Please restate exactly the lines of the data below, beginning with the line containing "Tile raw_w1_3072_0_9969 (needed" and ending with the last line.

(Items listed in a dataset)
++++++++
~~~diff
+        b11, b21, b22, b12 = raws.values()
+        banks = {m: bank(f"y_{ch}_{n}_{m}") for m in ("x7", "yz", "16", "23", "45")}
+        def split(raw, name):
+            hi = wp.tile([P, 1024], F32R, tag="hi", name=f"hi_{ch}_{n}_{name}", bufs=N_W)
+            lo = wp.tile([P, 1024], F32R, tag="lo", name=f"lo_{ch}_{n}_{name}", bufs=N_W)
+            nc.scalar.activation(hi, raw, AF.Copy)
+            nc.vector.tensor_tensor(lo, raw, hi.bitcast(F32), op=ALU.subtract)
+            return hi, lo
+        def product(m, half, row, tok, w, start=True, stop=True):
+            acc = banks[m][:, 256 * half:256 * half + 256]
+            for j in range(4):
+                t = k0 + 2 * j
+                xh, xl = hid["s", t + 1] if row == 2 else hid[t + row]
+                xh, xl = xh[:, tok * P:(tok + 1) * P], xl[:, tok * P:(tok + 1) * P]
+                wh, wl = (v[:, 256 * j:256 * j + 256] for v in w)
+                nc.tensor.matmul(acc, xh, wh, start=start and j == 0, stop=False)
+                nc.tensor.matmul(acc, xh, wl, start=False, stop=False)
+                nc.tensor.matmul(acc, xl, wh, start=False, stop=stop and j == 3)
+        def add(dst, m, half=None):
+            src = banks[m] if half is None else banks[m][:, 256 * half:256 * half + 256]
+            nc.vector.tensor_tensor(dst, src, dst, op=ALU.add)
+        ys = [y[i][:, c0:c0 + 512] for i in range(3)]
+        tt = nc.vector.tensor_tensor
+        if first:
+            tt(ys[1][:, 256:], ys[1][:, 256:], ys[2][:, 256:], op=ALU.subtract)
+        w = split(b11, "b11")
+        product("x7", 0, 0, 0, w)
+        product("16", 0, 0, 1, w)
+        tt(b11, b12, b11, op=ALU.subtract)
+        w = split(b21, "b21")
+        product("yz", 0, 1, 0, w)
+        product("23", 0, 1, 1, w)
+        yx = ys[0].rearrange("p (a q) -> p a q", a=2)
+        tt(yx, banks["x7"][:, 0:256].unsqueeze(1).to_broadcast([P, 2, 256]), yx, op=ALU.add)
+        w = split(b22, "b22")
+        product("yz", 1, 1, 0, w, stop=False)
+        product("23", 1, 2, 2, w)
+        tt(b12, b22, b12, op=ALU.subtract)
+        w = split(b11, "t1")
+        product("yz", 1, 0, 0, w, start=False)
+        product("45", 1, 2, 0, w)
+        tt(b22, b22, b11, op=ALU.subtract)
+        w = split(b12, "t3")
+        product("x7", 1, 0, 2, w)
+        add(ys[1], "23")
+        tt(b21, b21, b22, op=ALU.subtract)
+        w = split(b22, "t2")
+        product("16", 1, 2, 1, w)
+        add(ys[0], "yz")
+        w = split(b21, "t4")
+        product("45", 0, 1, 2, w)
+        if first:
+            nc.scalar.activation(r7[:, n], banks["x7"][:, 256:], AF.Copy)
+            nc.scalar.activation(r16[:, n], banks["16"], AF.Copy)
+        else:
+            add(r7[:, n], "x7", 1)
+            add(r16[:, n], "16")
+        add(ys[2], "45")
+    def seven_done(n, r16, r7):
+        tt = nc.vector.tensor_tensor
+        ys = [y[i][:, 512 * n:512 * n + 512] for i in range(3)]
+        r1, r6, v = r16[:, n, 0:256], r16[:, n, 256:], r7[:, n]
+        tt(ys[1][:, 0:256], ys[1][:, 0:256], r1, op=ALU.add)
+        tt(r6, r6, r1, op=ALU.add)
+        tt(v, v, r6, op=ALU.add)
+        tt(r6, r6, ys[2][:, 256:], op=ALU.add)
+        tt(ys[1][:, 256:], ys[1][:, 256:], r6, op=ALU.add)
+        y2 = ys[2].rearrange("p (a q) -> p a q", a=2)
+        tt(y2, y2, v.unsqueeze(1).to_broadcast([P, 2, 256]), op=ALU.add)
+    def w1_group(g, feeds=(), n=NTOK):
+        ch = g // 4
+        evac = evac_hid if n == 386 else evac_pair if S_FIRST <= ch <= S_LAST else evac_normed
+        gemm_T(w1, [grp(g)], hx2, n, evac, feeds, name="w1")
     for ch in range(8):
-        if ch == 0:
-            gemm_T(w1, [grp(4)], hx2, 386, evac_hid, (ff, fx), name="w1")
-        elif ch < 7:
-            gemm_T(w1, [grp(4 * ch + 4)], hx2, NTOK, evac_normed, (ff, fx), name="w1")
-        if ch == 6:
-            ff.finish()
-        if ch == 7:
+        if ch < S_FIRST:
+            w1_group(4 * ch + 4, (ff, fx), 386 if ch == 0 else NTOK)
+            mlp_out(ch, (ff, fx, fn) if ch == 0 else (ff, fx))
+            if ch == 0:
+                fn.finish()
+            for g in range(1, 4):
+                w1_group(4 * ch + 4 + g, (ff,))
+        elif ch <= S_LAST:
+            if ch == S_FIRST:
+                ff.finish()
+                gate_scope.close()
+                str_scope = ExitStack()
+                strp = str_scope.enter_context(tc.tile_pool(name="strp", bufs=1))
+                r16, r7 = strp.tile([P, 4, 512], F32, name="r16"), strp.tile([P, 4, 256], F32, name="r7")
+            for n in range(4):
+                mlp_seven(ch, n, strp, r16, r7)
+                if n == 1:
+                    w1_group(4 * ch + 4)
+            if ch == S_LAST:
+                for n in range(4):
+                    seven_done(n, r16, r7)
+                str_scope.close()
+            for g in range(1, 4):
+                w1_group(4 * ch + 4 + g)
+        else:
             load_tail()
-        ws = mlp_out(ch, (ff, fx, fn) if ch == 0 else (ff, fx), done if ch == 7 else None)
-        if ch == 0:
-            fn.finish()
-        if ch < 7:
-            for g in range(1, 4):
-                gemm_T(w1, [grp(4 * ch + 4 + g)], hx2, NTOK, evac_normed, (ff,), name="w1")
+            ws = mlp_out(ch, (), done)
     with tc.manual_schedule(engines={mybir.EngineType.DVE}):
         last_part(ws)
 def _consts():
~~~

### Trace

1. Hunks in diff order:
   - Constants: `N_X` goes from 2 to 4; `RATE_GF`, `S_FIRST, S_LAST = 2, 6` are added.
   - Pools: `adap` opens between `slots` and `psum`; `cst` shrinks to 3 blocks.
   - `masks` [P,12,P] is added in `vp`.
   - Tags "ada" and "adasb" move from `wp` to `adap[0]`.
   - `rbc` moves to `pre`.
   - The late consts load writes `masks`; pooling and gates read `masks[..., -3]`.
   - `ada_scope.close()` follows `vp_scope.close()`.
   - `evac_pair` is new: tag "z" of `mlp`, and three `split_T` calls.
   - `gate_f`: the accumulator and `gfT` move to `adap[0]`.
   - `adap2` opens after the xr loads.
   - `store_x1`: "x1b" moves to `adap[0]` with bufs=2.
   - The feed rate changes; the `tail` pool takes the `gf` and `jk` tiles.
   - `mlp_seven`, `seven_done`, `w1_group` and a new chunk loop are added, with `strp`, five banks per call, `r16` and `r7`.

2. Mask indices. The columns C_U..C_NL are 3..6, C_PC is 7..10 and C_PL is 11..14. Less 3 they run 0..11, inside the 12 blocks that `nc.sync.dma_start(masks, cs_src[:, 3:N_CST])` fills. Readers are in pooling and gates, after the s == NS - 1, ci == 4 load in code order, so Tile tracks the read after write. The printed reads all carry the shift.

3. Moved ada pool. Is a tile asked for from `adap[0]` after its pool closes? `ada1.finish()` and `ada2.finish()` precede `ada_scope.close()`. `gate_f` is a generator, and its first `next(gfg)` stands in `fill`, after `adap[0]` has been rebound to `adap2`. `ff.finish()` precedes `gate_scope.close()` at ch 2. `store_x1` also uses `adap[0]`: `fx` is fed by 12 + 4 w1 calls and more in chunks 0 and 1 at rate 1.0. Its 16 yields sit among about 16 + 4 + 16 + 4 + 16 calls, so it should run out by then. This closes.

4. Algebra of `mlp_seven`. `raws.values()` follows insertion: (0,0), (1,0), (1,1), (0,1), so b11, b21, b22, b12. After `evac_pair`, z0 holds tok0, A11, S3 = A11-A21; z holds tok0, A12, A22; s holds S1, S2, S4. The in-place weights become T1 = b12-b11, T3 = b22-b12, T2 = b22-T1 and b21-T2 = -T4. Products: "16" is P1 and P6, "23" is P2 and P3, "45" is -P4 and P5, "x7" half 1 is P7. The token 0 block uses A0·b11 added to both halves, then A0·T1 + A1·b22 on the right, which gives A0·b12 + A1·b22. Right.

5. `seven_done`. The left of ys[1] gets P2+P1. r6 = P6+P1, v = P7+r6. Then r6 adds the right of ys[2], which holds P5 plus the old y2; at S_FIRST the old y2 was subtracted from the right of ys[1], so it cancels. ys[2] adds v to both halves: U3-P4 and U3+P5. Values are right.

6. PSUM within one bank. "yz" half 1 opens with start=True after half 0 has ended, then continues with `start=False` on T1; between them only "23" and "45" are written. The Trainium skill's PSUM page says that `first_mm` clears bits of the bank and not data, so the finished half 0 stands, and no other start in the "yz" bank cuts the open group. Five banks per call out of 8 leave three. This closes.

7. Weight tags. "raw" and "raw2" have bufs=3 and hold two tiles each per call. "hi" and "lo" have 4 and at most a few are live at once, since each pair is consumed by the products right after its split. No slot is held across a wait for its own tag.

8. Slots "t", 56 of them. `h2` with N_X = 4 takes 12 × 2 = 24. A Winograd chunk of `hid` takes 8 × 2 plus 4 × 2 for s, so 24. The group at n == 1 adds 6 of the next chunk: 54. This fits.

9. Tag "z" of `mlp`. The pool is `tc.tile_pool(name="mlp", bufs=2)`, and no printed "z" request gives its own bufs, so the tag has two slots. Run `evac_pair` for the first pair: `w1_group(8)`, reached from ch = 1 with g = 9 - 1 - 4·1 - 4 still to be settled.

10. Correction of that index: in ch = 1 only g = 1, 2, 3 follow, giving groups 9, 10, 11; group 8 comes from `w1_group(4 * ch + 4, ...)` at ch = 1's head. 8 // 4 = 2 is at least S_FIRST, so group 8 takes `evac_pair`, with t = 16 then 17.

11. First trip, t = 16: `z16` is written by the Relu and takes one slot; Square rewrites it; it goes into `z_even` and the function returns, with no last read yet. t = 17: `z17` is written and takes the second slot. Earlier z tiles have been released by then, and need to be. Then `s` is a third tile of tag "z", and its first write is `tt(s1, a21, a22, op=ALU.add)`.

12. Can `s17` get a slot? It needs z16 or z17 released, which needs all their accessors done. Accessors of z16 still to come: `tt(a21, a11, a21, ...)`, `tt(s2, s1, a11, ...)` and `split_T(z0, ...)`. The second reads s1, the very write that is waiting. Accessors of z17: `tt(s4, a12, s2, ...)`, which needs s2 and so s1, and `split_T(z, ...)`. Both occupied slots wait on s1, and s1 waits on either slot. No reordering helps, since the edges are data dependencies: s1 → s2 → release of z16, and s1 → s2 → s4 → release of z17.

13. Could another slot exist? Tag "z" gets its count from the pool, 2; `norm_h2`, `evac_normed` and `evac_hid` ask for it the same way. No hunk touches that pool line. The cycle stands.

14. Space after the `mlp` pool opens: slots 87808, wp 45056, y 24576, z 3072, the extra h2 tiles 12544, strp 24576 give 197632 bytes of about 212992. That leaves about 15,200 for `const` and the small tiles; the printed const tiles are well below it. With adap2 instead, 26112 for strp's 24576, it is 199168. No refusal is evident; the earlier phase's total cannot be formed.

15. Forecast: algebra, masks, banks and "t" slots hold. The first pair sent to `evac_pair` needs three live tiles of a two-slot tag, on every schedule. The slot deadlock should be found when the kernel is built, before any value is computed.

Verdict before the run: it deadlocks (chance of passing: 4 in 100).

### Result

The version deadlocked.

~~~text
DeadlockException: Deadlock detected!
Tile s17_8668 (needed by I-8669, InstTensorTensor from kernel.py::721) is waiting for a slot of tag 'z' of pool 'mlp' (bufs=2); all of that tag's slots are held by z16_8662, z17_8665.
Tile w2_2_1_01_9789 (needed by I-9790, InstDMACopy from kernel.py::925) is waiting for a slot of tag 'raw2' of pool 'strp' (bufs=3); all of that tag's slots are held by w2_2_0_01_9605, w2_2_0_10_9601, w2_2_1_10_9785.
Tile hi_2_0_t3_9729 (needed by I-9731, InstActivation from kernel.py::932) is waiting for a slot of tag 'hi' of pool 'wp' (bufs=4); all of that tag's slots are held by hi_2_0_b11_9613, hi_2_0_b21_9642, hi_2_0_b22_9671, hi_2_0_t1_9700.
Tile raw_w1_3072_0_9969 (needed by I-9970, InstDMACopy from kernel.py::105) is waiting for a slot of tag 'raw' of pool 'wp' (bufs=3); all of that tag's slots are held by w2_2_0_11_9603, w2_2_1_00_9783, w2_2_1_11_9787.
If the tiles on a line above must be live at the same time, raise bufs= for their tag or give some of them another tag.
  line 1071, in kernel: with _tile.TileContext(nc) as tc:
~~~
++++++++
Response to the task:
Tile raw_w1_3072_0_9969 (needed by I-9970, InstDMACopy from kernel.py::105) is waiting for a slot of tag 'raw' of pool 'wp' (bufs=3); all of that tag's slots are held by w2_2_0_11_9603, w2_2_1_00_9783, w2_2_1_11_9787.
If the tiles on a line above must be live at the same time, raise bufs= for their tag or give some of them another tag.
  line 1071, in kernel: with _tile.TileContext(nc) as tc:
~~~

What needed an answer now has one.